→ **REQUIREMENT**: All lines in the material below that hold "What" should be found and copied.

→ **INPUT DATA**:

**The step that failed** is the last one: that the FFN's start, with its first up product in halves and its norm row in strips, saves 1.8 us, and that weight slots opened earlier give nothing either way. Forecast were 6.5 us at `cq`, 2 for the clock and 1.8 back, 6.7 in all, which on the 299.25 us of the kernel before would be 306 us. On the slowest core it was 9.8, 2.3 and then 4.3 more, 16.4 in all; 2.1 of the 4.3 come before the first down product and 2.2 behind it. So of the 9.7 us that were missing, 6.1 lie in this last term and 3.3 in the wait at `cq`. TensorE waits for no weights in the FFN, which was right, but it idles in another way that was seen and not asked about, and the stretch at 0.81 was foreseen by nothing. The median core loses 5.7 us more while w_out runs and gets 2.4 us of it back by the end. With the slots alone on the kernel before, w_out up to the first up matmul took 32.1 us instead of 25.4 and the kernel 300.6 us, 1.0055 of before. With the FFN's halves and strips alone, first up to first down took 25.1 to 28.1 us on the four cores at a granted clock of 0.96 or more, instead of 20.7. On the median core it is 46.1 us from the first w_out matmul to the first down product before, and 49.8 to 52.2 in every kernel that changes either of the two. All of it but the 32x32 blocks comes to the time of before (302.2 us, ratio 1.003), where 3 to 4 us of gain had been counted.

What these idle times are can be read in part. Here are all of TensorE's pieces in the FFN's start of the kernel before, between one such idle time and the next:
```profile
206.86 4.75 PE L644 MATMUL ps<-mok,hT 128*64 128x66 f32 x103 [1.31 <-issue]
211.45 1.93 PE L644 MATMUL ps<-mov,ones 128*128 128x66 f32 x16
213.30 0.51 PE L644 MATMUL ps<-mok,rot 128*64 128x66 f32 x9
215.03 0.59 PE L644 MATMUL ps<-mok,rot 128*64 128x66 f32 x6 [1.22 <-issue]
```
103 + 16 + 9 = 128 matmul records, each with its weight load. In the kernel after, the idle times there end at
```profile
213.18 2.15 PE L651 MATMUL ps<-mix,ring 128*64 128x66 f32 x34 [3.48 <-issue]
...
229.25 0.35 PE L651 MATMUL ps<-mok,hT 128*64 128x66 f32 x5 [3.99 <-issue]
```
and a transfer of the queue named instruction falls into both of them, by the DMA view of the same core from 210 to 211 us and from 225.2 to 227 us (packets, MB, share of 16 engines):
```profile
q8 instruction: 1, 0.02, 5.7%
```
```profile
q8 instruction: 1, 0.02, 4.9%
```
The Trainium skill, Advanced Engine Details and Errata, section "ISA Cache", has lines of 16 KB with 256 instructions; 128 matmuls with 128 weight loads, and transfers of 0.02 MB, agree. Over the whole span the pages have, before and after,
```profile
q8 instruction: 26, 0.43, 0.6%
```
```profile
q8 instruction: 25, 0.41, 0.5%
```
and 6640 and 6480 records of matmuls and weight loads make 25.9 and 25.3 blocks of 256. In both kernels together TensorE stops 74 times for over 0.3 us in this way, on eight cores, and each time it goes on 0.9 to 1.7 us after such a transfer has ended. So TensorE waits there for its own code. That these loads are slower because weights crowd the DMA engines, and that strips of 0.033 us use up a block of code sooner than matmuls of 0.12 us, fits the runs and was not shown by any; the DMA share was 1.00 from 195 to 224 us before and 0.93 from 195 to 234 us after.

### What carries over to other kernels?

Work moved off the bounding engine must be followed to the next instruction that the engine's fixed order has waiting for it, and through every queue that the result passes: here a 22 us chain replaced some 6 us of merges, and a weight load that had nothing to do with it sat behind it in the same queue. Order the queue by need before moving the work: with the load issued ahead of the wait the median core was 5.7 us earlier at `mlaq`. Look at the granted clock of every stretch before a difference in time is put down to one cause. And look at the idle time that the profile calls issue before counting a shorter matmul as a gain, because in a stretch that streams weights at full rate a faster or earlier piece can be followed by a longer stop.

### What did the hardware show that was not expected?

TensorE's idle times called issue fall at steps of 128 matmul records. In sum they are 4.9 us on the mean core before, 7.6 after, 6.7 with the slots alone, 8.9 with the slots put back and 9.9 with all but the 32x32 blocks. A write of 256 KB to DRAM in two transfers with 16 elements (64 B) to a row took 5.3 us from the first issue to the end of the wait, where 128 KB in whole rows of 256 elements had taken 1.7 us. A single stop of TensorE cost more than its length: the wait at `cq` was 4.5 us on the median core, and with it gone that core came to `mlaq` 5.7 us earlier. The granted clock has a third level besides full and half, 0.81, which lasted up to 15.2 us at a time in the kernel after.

→ **ANSWER**:
What these idle times are can be read in part. Here are all of TensorE's pieces in the FFN's start of the kernel before, between one such idle time and the next:
### What carries over to other kernels?
### What did the hardware show that was not expected?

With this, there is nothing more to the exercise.